Your answer should be the lines below from the one with "5. Row tiles" to the one with "e % 2: pend", both included, given again exactly and with nothing added.

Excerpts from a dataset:
◆ ◆ ◆ ◆
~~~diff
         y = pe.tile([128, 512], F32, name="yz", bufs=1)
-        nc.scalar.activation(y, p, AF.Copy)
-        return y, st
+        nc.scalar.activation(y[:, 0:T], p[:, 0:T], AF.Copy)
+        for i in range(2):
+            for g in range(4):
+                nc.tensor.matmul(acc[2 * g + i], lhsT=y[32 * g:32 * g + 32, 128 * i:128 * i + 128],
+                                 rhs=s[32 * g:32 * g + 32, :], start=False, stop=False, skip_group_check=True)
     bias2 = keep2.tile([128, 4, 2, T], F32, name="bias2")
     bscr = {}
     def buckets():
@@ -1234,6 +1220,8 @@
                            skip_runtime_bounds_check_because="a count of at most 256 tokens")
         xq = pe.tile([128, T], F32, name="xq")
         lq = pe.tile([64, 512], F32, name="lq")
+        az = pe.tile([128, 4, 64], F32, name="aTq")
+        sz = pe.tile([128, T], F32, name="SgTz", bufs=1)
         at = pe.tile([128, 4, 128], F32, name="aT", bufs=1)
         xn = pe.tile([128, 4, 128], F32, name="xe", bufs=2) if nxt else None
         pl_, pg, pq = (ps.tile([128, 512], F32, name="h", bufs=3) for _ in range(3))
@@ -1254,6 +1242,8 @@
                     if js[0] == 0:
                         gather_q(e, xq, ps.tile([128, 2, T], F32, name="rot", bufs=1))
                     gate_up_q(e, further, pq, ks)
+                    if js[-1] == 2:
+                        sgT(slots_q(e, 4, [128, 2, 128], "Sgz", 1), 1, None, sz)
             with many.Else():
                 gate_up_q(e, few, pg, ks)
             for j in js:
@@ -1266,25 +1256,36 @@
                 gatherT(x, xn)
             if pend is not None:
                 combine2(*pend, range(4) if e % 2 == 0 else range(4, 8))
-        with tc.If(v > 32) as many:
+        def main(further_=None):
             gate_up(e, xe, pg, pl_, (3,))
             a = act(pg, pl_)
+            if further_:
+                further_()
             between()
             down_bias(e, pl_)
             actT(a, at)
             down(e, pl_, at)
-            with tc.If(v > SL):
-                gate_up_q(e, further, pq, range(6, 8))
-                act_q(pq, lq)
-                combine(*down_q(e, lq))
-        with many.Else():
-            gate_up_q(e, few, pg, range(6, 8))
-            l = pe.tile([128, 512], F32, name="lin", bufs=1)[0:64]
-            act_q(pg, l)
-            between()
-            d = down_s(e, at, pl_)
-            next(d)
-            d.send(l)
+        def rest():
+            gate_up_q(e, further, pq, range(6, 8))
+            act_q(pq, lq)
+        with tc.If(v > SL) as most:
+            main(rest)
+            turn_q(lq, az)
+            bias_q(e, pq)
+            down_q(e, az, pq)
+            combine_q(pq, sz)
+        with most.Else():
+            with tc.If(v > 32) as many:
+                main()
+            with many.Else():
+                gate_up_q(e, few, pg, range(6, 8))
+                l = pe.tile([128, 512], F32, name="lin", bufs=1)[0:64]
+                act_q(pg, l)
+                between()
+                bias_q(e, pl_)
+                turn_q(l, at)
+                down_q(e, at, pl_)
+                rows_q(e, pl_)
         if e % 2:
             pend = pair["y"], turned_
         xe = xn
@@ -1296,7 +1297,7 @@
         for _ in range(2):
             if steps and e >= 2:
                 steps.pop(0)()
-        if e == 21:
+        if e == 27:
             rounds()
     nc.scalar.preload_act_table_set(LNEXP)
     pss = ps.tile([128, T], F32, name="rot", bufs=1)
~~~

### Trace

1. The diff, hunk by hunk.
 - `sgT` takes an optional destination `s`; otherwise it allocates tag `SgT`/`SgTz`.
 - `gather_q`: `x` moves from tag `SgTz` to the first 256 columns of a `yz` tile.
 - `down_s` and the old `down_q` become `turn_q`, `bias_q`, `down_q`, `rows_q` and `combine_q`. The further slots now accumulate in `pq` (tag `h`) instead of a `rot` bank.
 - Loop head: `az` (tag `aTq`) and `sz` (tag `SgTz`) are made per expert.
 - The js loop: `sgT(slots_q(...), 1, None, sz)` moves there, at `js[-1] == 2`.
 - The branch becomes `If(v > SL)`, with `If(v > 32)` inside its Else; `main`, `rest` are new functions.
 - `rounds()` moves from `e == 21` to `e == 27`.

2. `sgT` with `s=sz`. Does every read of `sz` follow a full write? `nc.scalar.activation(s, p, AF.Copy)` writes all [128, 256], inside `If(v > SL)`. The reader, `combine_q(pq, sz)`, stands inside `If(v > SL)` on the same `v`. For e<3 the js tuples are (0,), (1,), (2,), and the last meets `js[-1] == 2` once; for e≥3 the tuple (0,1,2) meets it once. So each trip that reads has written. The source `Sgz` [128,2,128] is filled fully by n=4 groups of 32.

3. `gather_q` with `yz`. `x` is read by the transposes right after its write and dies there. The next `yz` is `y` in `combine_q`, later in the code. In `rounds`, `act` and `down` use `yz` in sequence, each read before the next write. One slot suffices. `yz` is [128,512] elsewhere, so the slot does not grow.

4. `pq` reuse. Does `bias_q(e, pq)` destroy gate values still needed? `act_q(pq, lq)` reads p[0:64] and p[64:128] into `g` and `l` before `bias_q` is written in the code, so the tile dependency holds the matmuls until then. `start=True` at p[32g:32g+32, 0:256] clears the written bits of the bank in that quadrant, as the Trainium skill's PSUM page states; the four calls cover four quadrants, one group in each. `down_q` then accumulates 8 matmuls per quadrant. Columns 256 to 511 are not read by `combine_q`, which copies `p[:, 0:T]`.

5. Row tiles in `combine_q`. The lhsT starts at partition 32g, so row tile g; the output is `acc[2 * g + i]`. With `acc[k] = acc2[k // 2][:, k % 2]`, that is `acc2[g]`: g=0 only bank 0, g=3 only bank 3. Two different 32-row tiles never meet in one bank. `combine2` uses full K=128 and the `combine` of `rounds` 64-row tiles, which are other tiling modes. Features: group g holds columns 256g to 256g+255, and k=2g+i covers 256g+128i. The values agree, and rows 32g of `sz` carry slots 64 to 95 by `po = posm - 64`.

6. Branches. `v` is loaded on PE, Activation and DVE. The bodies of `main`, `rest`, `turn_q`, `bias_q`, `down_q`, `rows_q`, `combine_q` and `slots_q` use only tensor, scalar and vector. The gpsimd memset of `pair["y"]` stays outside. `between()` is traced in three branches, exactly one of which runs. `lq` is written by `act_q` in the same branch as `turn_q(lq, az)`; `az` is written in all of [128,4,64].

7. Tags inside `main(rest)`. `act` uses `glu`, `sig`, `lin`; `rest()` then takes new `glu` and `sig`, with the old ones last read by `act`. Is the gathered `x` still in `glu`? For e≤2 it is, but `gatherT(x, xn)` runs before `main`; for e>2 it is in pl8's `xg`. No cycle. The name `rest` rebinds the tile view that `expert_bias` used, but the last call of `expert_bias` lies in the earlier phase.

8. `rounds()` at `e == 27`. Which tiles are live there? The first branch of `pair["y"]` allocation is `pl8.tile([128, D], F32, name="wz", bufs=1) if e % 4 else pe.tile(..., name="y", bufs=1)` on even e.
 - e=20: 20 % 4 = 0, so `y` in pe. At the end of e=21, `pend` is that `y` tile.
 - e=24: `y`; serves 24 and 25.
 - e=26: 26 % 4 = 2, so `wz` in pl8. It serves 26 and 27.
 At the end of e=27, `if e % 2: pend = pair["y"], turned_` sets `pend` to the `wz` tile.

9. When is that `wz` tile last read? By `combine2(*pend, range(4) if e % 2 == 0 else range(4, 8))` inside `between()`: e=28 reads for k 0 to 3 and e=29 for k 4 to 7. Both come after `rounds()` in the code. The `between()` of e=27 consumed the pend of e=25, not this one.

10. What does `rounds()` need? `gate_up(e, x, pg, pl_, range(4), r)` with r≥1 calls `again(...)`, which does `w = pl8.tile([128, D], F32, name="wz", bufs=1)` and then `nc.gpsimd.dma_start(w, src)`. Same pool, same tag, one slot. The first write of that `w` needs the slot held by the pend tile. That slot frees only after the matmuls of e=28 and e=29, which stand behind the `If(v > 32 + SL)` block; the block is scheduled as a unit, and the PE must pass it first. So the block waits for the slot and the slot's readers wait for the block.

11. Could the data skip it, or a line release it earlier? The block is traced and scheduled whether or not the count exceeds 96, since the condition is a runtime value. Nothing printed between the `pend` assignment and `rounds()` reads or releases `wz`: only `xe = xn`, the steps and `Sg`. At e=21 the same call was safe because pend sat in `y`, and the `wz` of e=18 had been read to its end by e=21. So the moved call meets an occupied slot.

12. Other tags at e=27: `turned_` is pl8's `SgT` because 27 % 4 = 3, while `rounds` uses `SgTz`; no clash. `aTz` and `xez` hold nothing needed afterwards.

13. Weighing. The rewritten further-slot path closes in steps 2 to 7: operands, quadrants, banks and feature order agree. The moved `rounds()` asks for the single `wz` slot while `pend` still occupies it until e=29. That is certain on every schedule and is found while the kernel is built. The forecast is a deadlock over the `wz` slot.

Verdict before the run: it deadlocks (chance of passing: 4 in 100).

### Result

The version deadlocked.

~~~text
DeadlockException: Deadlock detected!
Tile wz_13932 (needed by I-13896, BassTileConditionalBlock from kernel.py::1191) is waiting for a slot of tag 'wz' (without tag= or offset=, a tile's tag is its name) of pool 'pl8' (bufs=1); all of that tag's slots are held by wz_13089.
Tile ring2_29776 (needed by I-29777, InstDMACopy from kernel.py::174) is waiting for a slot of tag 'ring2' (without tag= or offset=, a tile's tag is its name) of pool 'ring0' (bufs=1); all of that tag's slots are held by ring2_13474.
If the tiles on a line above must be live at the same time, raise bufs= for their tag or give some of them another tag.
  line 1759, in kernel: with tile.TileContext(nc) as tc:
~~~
◆ ◆ ◆ ◆
SOLUTION TO THE PROBLEM.
5. Row tiles in `combine_q`. The lhsT starts at partition 32g, so row tile g; the output is `acc[2 * g + i]`. With `acc[k] = acc2[k // 2][:, k % 2]`, that is `acc2[g]`: g=0 only bank 0, g=3 only bank 3. Two different 32-row tiles never meet in one bank. `combine2` uses full K=128 and the `combine` of `rounds` 64-row tiles, which are other tiling modes. Features: group g holds columns 256g to 256g+255, and k=2g+i covers 256g+128i. The values agree, and rows 32g of `sz` carry slots 64 to 95 by `po = posm - 64`.

6. Branches. `v` is loaded on PE, Activation and DVE. The bodies of `main`, `rest`, `turn_q`, `bias_q`, `down_q`, `rows_q`, `combine_q` and `slots_q` use only tensor, scalar and vector. The gpsimd memset of `pair["y"]` stays outside. `between()` is traced in three branches, exactly one of which runs. `lq` is written by `act_q` in the same branch as `turn_q(lq, az)`; `az` is written in all of [128,4,64].

7. Tags inside `main(rest)`. `act` uses `glu`, `sig`, `lin`; `rest()` then takes new `glu` and `sig`, with the old ones last read by `act`. Is the gathered `x` still in `glu`? For e≤2 it is, but `gatherT(x, xn)` runs before `main`; for e>2 it is in pl8's `xg`. No cycle. The name `rest` rebinds the tile view that `expert_bias` used, but the last call of `expert_bias` lies in the earlier phase.

8. `rounds()` at `e == 27`. Which tiles are live there? The first branch of `pair["y"]` allocation is `pl8.tile([128, D], F32, name="wz", bufs=1) if e % 4 else pe.tile(..., name="y", bufs=1)` on even e.
 - e=20: 20 % 4 = 0, so `y` in pe. At the end of e=21, `pend` is that `y` tile.
 - e=24: `y`; serves 24 and 25.
 - e=26: 26 % 4 = 2, so `wz` in pl8. It serves 26 and 27.
 At the end of e=27, `if e % 2: pend = pair["y"], turned_` sets `pend` to the `wz` tile.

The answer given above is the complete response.